**** Record set ****
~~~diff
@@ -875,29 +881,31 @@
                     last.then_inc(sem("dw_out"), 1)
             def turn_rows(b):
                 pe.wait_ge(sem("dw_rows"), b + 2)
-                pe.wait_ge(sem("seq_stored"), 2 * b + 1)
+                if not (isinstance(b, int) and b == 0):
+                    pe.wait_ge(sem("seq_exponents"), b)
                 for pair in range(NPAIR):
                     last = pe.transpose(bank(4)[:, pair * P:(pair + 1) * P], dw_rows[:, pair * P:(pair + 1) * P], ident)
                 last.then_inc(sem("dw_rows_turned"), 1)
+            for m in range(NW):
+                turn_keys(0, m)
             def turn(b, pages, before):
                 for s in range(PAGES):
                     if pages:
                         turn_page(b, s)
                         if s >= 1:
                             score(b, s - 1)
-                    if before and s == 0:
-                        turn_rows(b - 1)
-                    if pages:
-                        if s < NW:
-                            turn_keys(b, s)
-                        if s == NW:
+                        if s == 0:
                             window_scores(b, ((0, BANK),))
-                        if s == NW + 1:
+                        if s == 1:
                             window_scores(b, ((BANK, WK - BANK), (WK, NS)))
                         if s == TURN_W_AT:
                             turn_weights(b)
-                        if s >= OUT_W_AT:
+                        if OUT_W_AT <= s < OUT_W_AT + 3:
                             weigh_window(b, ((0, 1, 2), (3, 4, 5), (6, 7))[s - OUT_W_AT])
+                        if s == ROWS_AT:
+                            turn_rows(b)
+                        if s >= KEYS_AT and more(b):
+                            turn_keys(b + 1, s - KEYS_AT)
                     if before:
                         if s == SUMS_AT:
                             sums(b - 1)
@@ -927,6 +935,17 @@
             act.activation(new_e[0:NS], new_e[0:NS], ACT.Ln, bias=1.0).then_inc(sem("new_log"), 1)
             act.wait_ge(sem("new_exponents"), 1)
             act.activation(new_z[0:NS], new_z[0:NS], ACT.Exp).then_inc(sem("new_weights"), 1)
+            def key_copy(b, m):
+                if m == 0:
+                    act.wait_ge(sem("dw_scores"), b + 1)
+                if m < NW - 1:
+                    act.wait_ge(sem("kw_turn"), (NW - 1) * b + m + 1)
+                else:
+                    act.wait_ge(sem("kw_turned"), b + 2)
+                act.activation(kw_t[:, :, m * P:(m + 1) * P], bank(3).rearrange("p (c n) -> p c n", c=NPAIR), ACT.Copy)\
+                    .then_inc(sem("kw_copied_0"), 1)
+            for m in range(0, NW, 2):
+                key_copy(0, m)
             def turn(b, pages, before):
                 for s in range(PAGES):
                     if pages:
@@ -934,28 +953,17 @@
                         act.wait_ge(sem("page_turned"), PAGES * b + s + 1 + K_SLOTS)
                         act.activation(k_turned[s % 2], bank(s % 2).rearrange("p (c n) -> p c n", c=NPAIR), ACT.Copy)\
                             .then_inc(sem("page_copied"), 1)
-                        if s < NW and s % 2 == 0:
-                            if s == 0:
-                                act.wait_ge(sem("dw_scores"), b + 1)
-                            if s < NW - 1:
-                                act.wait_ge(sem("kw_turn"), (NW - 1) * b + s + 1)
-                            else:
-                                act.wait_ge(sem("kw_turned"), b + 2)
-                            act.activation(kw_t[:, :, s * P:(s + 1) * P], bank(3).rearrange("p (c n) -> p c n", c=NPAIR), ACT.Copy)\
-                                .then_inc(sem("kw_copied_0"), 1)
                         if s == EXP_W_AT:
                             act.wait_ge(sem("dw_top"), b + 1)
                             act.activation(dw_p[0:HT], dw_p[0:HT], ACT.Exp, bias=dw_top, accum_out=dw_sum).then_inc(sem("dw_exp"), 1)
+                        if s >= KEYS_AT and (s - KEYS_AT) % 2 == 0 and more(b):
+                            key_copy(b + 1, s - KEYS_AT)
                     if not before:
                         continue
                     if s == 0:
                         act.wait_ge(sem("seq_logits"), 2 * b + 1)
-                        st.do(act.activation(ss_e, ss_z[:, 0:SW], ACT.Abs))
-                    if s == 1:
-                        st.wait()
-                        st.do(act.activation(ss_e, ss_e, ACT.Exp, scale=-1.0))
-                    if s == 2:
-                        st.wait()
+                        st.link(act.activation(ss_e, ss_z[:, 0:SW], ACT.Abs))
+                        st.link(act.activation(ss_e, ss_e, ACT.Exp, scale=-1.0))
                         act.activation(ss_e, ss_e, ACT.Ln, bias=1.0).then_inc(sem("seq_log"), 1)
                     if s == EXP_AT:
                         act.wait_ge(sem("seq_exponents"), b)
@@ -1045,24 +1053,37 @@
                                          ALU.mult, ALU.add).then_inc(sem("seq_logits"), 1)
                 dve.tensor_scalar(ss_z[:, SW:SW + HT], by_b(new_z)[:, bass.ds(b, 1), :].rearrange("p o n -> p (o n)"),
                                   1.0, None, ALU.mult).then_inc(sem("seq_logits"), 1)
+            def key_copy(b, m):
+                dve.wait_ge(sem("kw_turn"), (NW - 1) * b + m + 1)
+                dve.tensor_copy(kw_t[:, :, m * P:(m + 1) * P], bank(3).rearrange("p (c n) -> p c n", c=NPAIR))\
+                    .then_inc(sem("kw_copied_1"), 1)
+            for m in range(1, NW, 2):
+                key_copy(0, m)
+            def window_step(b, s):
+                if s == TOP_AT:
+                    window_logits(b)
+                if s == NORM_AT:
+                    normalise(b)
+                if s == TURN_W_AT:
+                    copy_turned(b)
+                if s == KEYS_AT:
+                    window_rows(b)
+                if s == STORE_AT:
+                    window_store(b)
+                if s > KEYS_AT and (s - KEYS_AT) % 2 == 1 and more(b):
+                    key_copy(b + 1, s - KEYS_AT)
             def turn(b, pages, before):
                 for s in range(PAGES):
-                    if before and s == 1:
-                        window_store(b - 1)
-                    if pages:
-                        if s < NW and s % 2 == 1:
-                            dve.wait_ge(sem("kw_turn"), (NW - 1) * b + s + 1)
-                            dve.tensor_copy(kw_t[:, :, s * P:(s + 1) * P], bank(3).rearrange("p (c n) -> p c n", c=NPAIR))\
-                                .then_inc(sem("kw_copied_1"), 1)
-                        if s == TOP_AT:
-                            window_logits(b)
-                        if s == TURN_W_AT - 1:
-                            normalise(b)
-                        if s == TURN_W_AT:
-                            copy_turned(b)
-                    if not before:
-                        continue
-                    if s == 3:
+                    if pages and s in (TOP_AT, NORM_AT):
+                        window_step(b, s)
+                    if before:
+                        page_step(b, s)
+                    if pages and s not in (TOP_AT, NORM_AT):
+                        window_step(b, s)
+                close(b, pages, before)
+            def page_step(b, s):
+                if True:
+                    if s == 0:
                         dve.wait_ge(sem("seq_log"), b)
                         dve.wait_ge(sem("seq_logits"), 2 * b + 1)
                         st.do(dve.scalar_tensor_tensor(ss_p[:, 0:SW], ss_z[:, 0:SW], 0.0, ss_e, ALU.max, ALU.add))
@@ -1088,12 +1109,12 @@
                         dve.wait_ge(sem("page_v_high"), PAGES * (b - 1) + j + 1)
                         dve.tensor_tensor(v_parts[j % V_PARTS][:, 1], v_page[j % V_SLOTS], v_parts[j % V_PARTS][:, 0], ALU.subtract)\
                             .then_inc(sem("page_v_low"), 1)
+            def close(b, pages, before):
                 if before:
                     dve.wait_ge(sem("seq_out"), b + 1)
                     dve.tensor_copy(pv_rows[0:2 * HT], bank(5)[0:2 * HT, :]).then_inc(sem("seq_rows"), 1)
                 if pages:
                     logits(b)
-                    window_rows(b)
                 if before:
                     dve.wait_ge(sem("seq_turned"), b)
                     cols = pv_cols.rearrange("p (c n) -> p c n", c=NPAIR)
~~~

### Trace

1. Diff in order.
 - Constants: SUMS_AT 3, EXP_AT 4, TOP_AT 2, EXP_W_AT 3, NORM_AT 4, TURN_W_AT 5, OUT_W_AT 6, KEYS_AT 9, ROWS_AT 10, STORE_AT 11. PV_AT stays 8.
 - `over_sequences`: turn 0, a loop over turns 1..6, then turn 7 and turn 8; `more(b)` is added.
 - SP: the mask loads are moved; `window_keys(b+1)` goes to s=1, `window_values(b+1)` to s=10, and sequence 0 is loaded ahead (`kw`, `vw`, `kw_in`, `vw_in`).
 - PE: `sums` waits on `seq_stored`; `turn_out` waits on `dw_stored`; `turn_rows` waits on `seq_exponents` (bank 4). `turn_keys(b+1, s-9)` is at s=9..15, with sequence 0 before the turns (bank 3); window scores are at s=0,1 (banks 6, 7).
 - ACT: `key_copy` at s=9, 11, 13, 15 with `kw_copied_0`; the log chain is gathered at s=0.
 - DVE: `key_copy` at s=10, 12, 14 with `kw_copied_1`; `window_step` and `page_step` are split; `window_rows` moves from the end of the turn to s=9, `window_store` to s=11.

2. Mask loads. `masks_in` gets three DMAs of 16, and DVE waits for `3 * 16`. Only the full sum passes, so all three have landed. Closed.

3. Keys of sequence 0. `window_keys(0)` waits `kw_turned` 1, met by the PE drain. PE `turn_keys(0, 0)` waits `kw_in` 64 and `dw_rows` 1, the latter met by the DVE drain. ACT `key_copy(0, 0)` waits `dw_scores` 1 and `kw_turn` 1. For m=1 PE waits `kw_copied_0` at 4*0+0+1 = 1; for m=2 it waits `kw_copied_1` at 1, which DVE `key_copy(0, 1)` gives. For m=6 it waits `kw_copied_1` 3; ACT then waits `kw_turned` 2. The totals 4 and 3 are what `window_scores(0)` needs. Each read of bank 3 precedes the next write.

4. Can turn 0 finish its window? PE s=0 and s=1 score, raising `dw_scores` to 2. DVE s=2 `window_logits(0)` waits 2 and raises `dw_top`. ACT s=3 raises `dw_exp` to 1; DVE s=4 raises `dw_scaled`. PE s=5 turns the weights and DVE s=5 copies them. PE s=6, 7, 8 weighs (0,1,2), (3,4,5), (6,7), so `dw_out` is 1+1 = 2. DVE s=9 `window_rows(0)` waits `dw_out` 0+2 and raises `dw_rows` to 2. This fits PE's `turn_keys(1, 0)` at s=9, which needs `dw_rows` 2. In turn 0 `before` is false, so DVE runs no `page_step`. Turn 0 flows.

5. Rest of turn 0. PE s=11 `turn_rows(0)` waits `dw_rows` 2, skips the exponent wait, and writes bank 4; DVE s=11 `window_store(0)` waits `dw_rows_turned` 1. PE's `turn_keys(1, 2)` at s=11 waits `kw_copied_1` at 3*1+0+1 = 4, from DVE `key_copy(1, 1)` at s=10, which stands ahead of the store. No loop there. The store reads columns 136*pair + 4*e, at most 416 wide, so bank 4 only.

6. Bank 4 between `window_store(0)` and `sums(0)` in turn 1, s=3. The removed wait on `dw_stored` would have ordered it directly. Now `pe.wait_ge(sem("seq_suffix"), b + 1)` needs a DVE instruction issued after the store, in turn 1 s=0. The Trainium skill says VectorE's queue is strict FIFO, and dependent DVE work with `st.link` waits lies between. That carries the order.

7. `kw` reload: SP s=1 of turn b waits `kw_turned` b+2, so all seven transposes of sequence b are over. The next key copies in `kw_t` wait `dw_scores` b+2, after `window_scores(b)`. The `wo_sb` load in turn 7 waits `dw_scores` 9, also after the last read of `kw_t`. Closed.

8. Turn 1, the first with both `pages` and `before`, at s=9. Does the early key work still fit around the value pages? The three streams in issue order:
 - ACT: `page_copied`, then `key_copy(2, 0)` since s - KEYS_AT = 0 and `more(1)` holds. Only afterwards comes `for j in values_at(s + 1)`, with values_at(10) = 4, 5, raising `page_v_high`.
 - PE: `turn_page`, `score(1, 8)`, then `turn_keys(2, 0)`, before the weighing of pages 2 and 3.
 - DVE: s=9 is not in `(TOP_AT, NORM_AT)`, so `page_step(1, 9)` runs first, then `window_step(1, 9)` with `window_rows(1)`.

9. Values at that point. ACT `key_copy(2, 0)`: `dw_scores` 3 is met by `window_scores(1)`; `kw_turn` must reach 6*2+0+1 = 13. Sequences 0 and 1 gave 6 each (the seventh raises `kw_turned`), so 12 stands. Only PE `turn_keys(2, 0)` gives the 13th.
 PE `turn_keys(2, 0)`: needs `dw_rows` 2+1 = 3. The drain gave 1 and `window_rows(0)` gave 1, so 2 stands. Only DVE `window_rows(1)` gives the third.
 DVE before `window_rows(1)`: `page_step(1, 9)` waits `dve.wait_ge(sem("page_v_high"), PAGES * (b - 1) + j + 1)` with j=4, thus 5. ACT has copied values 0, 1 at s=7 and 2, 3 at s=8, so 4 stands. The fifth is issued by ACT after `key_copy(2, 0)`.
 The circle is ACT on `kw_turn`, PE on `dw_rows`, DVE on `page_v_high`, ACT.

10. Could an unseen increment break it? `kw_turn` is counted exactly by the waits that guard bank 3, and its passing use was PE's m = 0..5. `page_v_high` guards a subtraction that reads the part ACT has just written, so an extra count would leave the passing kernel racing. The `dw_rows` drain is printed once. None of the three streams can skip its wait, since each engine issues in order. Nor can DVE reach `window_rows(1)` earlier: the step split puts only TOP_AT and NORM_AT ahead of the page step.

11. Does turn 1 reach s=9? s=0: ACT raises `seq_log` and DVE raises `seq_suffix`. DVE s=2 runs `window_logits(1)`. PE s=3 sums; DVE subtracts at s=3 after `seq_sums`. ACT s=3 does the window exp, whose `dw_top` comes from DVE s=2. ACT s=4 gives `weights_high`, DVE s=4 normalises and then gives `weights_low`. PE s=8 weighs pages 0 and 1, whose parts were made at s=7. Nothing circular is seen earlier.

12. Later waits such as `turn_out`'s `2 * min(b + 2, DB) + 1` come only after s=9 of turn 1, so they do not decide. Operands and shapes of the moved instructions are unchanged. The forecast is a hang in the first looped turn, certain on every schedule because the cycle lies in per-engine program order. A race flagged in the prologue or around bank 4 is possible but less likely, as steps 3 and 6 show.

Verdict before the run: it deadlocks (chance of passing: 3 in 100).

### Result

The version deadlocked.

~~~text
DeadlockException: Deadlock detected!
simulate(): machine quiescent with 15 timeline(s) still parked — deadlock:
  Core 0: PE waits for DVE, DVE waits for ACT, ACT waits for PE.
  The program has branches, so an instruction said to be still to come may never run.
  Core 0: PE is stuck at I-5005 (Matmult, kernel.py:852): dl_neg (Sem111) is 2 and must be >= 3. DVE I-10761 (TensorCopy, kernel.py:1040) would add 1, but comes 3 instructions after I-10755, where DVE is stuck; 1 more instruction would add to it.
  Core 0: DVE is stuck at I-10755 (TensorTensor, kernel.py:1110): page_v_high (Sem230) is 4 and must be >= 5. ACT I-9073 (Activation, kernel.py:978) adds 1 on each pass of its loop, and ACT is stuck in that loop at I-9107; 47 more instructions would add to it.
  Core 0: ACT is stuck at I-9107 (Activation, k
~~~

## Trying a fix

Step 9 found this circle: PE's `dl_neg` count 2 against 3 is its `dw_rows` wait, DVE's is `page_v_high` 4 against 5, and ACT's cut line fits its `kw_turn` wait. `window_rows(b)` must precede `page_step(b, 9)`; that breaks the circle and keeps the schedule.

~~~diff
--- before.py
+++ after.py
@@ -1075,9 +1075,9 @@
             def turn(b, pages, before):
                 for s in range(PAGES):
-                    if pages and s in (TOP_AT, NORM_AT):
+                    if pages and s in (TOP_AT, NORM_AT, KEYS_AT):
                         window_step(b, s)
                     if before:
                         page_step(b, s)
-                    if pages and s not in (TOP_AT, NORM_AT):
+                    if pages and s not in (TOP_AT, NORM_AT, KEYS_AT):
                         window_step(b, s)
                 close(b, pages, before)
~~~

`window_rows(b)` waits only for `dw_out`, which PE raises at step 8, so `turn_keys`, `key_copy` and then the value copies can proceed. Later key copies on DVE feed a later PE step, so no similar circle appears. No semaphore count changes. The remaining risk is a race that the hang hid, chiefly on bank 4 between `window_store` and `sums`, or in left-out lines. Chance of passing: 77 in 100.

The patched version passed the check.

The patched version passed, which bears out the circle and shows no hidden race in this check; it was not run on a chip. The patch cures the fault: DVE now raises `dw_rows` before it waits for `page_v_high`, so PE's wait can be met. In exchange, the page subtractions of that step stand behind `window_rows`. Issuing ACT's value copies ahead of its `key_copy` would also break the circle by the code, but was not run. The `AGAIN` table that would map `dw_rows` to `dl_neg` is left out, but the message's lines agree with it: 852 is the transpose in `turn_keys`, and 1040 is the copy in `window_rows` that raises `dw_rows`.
****
### Task details
Within the data above, the lines from the one with "simulate(): machine quiescent" to the one with "Core 0: ACT" must be repeated exactly; no other line belongs in the answer.

### Written response
simulate(): machine quiescent with 15 timeline(s) still parked — deadlock:
  Core 0: PE waits for DVE, DVE waits for ACT, ACT waits for PE.
  The program has branches, so an instruction said to be still to come may never run.
  Core 0: PE is stuck at I-5005 (Matmult, kernel.py:852): dl_neg (Sem111) is 2 and must be >= 3. DVE I-10761 (TensorCopy, kernel.py:1040) would add 1, but comes 3 instructions after I-10755, where DVE is stuck; 1 more instruction would add to it.
  Core 0: DVE is stuck at I-10755 (TensorTensor, kernel.py:1110): page_v_high (Sem230) is 4 and must be >= 5. ACT I-9073 (Activation, kernel.py:978) adds 1 on each pass of its loop, and ACT is stuck in that loop at I-9107; 47 more instructions would add to it.
  Core 0: ACT is stuck at I-9107 (Activation, k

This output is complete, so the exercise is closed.